### Records shown
......
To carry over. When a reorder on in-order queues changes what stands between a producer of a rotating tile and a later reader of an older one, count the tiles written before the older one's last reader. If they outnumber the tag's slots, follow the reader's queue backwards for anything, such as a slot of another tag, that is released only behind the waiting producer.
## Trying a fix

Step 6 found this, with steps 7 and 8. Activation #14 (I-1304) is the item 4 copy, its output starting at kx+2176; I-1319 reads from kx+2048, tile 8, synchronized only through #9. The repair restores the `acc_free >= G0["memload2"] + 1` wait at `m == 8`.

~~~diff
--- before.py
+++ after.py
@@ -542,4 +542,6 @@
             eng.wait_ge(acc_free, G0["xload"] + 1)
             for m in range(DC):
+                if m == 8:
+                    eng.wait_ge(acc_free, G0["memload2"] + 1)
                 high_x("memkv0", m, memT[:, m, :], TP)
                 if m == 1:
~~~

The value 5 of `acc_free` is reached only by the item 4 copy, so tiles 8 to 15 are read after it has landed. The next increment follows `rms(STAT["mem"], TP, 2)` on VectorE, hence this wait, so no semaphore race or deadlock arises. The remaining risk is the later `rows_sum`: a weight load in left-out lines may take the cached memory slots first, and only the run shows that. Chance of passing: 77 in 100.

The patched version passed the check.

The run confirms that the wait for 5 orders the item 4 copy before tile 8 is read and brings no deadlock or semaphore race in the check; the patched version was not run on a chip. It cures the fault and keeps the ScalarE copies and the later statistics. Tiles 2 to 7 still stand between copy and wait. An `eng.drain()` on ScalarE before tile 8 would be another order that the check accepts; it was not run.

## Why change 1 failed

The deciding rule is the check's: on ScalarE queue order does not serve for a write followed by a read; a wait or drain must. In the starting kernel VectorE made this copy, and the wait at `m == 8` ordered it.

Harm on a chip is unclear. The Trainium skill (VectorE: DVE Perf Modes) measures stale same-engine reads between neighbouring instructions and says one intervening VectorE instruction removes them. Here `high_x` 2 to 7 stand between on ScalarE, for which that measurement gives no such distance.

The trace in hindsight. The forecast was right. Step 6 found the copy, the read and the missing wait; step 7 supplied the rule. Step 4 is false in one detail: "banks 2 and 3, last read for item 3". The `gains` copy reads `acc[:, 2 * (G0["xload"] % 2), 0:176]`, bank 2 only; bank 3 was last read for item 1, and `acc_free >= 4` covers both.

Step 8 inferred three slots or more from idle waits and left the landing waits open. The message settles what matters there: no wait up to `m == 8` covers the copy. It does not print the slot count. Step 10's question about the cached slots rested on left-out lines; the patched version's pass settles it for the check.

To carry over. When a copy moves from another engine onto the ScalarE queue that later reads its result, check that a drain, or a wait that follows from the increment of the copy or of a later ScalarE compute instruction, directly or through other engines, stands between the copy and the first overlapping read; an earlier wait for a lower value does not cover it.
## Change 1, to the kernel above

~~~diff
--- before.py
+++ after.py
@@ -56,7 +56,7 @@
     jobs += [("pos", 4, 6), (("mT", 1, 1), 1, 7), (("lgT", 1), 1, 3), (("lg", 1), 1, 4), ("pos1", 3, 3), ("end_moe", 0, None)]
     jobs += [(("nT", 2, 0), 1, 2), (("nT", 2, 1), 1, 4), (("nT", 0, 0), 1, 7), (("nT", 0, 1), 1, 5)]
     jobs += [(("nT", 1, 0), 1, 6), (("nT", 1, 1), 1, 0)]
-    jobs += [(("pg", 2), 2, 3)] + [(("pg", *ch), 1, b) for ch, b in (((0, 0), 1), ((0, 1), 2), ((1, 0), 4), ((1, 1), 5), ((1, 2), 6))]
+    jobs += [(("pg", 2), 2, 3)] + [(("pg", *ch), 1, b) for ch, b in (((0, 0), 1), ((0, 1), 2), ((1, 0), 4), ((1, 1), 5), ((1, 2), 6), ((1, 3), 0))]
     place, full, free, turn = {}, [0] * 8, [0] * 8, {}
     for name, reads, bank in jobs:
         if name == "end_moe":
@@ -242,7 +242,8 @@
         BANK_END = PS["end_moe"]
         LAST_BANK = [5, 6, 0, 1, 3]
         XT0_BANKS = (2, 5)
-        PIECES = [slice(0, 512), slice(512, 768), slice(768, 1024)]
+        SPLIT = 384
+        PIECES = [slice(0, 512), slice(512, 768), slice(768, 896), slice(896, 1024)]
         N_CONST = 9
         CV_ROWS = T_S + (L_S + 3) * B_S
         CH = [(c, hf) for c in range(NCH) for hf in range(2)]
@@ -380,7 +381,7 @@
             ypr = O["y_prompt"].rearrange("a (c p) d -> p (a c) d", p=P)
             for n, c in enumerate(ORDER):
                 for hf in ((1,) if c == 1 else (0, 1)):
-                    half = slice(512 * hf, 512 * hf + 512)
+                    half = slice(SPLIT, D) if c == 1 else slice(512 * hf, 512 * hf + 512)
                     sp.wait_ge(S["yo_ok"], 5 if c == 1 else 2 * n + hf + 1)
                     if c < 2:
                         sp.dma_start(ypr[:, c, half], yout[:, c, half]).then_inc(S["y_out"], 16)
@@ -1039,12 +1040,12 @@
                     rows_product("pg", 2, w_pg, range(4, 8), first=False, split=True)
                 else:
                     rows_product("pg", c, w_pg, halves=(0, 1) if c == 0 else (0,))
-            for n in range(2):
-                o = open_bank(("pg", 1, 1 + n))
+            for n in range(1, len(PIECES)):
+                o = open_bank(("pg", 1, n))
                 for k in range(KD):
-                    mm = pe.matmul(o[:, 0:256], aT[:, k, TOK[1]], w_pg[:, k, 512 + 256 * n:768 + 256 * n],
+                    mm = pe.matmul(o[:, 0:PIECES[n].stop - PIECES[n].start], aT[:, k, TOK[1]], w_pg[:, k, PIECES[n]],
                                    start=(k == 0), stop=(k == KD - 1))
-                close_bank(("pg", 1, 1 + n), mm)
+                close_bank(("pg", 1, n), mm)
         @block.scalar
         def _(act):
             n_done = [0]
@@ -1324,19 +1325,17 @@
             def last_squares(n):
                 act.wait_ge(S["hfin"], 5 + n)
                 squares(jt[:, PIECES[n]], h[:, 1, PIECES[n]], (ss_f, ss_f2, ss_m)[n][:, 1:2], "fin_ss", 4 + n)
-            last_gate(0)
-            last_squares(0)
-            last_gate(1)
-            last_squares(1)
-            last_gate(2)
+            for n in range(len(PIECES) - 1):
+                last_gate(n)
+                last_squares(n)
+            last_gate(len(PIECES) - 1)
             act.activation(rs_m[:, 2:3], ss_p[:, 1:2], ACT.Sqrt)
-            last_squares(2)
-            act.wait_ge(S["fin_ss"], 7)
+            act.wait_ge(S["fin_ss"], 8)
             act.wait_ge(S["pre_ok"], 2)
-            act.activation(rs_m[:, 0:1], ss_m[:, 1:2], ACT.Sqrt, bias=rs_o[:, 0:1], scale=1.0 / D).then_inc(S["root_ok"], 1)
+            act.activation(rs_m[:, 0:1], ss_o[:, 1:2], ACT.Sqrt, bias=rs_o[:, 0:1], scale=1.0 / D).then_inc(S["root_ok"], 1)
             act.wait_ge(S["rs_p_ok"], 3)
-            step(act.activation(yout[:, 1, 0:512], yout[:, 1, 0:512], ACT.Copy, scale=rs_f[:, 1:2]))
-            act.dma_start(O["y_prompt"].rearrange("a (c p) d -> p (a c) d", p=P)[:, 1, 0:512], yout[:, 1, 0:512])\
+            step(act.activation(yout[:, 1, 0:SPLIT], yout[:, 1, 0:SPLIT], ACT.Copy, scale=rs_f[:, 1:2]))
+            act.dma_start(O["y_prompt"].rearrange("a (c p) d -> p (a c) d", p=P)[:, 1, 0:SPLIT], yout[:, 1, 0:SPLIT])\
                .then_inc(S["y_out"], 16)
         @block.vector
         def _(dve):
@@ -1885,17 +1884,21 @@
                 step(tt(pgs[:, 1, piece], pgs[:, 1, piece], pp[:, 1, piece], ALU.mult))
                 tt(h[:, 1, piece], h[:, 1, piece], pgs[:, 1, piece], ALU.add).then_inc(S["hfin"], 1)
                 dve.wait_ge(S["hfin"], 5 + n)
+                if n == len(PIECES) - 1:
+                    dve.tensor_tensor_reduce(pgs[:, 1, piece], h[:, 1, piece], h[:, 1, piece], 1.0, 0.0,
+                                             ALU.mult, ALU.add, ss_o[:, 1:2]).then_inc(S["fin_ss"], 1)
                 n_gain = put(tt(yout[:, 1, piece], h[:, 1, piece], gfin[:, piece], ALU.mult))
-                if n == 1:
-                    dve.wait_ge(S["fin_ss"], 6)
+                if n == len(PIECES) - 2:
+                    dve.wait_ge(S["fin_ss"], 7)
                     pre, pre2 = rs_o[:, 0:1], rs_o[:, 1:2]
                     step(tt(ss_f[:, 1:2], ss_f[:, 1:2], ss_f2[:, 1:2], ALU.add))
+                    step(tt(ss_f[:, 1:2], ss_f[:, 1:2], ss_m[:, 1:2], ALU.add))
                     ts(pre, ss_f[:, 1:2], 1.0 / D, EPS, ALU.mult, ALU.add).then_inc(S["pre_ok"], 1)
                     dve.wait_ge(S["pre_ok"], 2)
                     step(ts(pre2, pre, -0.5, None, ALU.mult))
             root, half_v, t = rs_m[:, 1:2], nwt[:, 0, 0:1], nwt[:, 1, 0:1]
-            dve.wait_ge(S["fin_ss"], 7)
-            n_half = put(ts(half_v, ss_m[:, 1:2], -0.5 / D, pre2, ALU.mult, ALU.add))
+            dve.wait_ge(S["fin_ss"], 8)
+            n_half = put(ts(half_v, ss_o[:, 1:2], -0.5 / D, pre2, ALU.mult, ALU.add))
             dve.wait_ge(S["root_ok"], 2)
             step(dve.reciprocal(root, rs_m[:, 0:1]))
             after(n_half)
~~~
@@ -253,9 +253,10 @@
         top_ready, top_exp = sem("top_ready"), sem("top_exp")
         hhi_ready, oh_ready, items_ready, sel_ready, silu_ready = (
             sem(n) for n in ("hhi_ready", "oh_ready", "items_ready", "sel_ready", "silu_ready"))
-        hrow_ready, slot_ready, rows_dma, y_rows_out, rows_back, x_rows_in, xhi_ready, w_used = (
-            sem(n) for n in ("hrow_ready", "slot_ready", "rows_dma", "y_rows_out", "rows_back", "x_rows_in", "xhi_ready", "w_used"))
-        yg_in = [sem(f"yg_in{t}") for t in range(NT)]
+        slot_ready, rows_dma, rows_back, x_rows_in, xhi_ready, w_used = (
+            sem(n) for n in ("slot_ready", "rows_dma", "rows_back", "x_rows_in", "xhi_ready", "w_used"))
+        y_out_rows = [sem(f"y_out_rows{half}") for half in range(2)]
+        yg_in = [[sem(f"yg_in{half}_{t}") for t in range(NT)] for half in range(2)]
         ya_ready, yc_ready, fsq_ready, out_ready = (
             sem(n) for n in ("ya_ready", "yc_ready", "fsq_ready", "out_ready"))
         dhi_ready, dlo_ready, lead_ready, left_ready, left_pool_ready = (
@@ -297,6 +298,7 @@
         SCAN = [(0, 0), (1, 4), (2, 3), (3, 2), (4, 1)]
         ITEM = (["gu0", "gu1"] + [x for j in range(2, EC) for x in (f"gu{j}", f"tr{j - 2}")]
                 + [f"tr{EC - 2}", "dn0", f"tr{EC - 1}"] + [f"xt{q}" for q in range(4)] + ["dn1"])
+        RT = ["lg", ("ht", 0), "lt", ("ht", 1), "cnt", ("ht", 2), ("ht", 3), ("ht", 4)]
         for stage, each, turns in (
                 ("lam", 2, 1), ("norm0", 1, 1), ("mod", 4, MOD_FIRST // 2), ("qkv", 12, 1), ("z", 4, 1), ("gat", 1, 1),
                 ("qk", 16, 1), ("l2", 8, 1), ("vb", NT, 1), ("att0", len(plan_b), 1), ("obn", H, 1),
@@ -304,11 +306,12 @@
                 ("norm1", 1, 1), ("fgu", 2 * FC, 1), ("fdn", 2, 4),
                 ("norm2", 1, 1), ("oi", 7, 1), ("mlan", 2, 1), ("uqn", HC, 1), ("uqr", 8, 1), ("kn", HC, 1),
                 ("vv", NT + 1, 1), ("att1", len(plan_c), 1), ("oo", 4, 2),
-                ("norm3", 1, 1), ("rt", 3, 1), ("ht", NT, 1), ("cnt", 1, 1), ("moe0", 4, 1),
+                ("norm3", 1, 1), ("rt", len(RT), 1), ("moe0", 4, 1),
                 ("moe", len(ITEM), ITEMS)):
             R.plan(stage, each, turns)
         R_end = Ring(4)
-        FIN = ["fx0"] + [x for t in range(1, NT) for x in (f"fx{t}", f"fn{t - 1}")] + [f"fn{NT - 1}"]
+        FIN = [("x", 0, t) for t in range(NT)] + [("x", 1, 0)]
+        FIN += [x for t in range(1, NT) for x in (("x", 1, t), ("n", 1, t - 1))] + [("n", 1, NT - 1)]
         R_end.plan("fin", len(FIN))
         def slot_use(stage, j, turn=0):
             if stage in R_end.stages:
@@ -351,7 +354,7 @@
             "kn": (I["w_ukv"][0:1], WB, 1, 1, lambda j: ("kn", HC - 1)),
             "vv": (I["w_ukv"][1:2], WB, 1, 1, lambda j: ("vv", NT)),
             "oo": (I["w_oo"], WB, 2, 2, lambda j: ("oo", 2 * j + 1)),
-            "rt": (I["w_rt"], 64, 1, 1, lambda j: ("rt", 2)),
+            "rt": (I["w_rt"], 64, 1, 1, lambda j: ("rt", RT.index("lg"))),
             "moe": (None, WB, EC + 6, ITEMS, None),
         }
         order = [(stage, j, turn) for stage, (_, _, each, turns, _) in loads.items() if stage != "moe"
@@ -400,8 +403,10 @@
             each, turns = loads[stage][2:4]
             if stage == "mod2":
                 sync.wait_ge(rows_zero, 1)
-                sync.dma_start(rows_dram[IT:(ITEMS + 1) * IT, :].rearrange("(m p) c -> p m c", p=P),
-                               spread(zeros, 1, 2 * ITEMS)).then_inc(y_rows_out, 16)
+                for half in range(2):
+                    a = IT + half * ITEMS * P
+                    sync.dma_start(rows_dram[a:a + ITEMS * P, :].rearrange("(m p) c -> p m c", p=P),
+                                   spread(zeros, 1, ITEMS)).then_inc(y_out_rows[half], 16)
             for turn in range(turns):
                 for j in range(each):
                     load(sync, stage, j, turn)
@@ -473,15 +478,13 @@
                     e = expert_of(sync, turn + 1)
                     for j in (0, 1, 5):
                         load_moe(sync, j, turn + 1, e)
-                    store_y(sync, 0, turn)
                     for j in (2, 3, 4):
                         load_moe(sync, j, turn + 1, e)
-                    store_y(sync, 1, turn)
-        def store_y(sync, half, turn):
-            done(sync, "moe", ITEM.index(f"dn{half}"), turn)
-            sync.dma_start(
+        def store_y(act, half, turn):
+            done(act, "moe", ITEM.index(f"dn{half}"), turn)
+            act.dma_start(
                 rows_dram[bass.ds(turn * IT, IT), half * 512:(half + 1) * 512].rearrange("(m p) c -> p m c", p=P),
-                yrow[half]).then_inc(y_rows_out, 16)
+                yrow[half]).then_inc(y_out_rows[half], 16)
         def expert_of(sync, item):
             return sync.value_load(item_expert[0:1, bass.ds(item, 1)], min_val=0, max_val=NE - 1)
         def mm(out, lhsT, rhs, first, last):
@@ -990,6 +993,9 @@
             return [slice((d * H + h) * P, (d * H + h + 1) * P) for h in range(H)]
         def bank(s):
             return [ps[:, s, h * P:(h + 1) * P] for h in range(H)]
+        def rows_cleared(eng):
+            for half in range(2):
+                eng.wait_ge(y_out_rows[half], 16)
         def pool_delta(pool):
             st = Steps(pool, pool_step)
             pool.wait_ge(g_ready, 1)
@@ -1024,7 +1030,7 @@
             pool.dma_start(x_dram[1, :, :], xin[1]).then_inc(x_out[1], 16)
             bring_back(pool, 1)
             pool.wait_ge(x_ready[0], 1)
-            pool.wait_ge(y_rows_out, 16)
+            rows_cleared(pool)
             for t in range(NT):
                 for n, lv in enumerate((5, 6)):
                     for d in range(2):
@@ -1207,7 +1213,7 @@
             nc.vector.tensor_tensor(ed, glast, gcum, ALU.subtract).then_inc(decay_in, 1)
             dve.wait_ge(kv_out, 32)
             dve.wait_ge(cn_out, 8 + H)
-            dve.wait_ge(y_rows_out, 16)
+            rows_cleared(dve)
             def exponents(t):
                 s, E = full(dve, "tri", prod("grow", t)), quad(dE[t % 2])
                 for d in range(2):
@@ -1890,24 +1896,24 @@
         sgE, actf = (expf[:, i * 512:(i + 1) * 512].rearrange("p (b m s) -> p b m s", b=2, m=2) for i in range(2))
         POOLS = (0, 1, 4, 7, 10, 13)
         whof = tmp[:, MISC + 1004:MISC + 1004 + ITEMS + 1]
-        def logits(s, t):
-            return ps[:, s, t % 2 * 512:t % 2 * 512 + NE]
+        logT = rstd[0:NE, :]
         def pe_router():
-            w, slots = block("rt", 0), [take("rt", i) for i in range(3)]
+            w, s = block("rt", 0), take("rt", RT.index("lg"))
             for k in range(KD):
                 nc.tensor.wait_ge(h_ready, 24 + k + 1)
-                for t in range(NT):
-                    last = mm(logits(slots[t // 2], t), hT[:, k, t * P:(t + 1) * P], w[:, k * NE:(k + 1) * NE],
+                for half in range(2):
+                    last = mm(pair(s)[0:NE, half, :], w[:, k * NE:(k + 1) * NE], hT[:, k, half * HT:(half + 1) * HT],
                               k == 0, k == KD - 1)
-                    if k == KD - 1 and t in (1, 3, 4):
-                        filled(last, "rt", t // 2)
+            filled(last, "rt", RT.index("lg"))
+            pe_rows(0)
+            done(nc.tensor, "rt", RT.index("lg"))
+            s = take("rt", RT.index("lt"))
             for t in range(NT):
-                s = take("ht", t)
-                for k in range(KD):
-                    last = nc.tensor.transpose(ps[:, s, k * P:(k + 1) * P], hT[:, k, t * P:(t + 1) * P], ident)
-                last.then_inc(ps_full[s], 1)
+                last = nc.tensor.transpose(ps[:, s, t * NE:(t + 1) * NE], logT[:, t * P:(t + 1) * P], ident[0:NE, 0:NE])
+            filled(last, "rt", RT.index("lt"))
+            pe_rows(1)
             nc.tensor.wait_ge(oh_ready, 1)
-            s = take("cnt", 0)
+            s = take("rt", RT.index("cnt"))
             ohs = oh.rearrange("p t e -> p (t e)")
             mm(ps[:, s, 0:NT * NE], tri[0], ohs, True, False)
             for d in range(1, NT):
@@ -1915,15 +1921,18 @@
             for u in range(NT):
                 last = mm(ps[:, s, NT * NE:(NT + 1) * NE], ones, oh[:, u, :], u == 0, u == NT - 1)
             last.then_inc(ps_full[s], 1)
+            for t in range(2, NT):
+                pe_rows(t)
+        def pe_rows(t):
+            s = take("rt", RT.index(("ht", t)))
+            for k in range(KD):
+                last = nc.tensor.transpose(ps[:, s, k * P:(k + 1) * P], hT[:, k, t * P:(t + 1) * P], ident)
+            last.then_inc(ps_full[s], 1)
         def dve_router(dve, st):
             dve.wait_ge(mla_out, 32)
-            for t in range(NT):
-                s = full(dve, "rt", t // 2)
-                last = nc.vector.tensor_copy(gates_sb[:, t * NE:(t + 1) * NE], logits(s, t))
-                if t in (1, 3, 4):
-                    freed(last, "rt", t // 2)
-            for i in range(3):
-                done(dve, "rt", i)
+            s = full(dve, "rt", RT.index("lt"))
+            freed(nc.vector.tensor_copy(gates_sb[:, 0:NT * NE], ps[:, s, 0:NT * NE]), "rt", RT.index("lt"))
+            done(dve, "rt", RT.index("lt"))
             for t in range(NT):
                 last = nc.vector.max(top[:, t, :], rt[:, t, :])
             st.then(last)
......
### Work instructions
A single number is the answer: how many lines of the material contain "stage"?

### Answer section
8